### [Directions for this task]
Copy each line of the entries that includes the word "gtok".

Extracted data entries
┌──

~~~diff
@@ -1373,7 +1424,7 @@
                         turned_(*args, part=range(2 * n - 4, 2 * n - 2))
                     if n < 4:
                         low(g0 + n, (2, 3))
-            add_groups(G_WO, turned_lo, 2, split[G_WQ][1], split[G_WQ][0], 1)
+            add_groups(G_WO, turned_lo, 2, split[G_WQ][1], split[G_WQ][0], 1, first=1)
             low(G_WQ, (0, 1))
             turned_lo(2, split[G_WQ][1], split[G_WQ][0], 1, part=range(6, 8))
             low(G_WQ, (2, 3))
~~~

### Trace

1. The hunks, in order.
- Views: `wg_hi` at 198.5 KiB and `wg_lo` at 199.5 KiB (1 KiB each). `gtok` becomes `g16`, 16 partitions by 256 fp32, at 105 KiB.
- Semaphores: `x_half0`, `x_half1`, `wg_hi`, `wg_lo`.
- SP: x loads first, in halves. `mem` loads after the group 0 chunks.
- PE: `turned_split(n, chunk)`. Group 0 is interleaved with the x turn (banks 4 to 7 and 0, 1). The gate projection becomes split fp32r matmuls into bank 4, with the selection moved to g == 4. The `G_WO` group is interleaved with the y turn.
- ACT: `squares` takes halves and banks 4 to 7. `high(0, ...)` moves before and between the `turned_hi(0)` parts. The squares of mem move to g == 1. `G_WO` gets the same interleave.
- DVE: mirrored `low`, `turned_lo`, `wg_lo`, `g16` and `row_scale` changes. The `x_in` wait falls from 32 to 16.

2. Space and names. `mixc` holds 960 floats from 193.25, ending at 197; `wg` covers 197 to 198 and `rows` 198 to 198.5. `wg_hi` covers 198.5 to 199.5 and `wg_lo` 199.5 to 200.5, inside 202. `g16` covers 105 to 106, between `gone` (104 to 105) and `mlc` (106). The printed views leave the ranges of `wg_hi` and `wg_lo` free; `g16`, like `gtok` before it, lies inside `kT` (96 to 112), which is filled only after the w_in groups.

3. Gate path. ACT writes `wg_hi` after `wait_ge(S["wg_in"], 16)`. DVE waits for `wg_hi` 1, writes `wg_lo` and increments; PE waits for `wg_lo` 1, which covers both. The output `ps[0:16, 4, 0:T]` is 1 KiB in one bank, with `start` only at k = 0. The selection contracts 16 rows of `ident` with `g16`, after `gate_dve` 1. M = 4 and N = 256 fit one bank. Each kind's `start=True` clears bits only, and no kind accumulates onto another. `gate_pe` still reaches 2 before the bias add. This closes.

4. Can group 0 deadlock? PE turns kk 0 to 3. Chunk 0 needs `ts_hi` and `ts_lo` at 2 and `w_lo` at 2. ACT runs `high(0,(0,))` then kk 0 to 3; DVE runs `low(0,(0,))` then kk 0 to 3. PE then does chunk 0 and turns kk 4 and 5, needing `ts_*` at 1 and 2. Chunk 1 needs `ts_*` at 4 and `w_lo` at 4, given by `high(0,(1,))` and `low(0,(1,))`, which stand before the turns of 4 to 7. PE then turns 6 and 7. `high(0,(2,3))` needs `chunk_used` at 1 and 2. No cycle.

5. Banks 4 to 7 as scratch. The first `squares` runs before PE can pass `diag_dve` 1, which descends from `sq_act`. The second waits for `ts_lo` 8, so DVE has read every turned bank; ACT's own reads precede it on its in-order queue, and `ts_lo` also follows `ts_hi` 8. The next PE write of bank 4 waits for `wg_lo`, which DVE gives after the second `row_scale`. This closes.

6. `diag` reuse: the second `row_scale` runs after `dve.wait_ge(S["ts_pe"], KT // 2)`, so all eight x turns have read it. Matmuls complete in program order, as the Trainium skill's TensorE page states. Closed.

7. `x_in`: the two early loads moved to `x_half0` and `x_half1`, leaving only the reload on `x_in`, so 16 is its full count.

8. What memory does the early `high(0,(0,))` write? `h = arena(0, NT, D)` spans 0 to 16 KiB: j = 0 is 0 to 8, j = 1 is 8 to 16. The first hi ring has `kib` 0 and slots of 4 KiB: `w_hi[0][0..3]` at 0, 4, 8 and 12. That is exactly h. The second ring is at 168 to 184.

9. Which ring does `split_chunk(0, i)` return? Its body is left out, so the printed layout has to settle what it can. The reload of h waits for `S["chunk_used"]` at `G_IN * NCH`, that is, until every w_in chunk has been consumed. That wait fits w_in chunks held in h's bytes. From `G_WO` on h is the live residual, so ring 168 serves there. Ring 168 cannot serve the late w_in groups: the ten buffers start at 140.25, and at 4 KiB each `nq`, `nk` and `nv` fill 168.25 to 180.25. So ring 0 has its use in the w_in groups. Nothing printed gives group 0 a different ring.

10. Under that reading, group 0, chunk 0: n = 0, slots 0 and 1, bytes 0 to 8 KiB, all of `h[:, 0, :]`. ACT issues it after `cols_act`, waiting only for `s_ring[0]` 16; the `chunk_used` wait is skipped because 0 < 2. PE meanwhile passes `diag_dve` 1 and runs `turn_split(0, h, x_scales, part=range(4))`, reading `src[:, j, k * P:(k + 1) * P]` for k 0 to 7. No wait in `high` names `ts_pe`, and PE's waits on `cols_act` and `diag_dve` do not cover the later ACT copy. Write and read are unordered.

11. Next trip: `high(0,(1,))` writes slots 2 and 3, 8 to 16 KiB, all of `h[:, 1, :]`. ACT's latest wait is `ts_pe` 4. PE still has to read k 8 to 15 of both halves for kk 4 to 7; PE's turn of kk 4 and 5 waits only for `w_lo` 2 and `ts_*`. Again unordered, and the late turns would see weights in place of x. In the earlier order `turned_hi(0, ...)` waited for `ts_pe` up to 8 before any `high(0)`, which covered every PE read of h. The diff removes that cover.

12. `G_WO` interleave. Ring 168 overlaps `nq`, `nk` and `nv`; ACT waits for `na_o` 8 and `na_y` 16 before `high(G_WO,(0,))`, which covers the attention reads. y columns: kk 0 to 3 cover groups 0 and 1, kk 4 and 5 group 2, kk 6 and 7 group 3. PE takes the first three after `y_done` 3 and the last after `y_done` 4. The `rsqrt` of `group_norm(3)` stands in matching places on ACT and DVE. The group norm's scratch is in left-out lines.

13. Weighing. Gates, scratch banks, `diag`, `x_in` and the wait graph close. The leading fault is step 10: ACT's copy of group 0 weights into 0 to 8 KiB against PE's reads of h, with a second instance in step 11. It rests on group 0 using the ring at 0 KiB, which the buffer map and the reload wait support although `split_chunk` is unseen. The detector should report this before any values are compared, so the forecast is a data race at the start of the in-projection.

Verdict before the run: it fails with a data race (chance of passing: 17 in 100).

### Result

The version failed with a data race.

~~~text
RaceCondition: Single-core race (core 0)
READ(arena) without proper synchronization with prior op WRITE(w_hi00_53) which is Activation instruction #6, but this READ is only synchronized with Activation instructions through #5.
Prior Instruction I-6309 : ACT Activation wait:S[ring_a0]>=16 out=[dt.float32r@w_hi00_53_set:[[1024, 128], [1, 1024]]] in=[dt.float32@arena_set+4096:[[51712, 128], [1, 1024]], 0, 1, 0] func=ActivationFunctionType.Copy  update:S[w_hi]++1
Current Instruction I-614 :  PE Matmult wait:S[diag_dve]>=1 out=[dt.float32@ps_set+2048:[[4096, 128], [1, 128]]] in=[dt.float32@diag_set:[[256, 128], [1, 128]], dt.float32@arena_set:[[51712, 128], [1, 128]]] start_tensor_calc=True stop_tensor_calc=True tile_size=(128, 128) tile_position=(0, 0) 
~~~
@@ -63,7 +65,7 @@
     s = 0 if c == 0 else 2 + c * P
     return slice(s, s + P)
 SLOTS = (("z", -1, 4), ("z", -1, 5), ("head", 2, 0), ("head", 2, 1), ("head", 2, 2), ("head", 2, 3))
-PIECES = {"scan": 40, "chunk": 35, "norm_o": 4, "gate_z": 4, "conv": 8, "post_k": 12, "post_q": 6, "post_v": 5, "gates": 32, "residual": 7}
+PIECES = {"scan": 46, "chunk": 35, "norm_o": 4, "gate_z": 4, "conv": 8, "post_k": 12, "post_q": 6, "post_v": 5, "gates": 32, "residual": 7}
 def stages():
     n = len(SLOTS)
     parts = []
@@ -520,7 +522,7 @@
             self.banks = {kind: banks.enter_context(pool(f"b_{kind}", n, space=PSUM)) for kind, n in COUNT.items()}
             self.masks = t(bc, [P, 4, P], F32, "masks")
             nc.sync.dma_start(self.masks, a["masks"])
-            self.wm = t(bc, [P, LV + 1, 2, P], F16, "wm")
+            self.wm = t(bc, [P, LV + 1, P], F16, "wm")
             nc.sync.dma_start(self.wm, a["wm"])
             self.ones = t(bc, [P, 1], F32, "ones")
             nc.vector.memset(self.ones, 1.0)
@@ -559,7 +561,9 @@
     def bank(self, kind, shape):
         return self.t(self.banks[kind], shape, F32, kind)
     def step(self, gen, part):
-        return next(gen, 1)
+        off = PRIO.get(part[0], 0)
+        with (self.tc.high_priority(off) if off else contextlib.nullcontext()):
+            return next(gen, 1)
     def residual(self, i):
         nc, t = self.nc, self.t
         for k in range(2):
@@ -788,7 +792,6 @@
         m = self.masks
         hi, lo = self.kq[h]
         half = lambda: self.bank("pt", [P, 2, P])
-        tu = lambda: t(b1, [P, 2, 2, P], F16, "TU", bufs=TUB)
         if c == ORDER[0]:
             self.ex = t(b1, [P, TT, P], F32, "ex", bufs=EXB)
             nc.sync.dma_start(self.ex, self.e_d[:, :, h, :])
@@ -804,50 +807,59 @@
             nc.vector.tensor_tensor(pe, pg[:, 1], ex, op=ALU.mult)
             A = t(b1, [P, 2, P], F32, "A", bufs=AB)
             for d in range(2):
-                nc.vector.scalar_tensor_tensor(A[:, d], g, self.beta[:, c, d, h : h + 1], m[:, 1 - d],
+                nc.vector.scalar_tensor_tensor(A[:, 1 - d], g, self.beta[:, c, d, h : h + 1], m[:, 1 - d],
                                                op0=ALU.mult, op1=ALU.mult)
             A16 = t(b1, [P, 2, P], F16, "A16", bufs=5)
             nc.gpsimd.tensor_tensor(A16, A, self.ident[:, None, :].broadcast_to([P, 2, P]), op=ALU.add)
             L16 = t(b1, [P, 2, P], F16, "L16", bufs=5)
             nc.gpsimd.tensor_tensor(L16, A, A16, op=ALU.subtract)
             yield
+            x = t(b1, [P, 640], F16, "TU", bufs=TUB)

└──

### [Answer section]
- Views: `wg_hi` at 198.5 KiB and `wg_lo` at 199.5 KiB (1 KiB each). `gtok` becomes `g16`, 16 partitions by 256 fp32, at 105 KiB.
2. Space and names. `mixc` holds 960 floats from 193.25, ending at 197; `wg` covers 197 to 198 and `rows` 198 to 198.5. `wg_hi` covers 198.5 to 199.5 and `wg_lo` 199.5 to 200.5, inside 202. `g16` covers 105 to 106, between `gone` (104 to 105) and `mlc` (106). The printed views leave the ranges of `wg_hi` and `wg_lo` free; `g16`, like `gtok` before it, lies inside `kT` (96 to 112), which is filled only after the w_in groups.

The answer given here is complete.